• [Task to complete]: Copy exactly, please, the lines of the data from its start through the line containing "dve.tensor_tensor_reduce(mod_rows[i % 4], mod_rows[i".

Start of Block

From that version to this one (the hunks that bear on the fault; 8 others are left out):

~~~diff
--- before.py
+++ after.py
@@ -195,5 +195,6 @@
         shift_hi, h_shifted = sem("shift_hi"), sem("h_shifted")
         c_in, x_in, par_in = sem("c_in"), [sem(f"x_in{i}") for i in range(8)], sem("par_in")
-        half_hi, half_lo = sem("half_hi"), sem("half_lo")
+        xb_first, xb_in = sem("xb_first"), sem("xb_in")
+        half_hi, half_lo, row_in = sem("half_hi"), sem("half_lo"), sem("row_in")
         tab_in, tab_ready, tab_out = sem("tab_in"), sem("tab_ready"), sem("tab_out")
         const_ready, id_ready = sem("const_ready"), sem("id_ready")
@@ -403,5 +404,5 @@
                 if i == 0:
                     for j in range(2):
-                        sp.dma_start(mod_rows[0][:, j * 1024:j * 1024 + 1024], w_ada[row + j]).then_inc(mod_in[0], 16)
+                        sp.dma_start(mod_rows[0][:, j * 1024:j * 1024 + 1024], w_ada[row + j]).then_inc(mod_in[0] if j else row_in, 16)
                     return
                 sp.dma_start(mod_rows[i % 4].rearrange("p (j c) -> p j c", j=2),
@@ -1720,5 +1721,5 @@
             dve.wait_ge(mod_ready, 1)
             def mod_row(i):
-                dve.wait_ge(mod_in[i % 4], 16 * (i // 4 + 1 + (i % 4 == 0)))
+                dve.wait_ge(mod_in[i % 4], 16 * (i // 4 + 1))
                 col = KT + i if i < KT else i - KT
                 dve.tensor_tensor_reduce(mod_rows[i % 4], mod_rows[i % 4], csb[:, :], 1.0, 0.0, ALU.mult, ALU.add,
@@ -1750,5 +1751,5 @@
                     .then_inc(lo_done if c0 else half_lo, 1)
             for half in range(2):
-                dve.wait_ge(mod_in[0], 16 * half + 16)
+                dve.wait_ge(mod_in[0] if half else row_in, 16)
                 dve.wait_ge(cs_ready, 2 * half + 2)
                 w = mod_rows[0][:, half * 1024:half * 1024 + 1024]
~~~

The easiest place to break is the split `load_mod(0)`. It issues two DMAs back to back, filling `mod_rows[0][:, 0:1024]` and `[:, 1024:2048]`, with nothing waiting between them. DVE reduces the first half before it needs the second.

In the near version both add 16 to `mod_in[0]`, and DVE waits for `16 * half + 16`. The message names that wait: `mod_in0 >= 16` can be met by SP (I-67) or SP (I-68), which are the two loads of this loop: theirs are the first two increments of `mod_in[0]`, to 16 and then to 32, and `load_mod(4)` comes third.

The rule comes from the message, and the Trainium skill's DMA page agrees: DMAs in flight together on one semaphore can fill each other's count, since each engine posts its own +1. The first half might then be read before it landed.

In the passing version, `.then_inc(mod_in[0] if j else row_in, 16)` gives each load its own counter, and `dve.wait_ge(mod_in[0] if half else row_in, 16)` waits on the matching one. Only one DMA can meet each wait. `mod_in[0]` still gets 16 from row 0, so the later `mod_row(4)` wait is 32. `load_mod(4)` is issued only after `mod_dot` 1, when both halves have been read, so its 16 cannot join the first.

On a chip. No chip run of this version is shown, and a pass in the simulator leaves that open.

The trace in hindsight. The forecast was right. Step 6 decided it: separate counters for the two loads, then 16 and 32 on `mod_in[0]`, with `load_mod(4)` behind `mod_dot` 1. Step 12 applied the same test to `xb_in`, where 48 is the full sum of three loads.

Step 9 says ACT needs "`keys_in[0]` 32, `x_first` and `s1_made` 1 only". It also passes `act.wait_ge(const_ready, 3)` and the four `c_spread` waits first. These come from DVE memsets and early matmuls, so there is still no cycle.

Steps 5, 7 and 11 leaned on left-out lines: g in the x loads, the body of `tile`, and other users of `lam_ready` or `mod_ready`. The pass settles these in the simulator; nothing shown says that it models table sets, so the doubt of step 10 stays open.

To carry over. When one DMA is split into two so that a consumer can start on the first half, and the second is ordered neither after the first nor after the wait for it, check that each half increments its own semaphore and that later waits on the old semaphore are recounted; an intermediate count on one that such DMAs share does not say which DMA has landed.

End of Block

• [Expected output]:
From that version to this one (the hunks that bear on the fault; 8 others are left out):

~~~diff
--- before.py
+++ after.py
@@ -195,5 +195,6 @@
         shift_hi, h_shifted = sem("shift_hi"), sem("h_shifted")
         c_in, x_in, par_in = sem("c_in"), [sem(f"x_in{i}") for i in range(8)], sem("par_in")
-        half_hi, half_lo = sem("half_hi"), sem("half_lo")
+        xb_first, xb_in = sem("xb_first"), sem("xb_in")
+        half_hi, half_lo, row_in = sem("half_hi"), sem("half_lo"), sem("row_in")
         tab_in, tab_ready, tab_out = sem("tab_in"), sem("tab_ready"), sem("tab_out")
         const_ready, id_ready = sem("const_ready"), sem("id_ready")
@@ -403,5 +404,5 @@
                 if i == 0:
                     for j in range(2):
-                        sp.dma_start(mod_rows[0][:, j * 1024:j * 1024 + 1024], w_ada[row + j]).then_inc(mod_in[0], 16)
+                        sp.dma_start(mod_rows[0][:, j * 1024:j * 1024 + 1024], w_ada[row + j]).then_inc(mod_in[0] if j else row_in, 16)
                     return
                 sp.dma_start(mod_rows[i % 4].rearrange("p (j c) -> p j c", j=2),
@@ -1720,5 +1721,5 @@
             dve.wait_ge(mod_ready, 1)
             def mod_row(i):
-                dve.wait_ge(mod_in[i % 4], 16 * (i // 4 + 1 + (i % 4 == 0)))
+                dve.wait_ge(mod_in[i % 4], 16 * (i // 4 + 1))
                 col = KT + i if i < KT else i - KT
                 dve.tensor_tensor_reduce(mod_rows[i % 4], mod_rows[i % 4], csb[:, :], 1.0, 0.0, ALU.mult, ALU.add,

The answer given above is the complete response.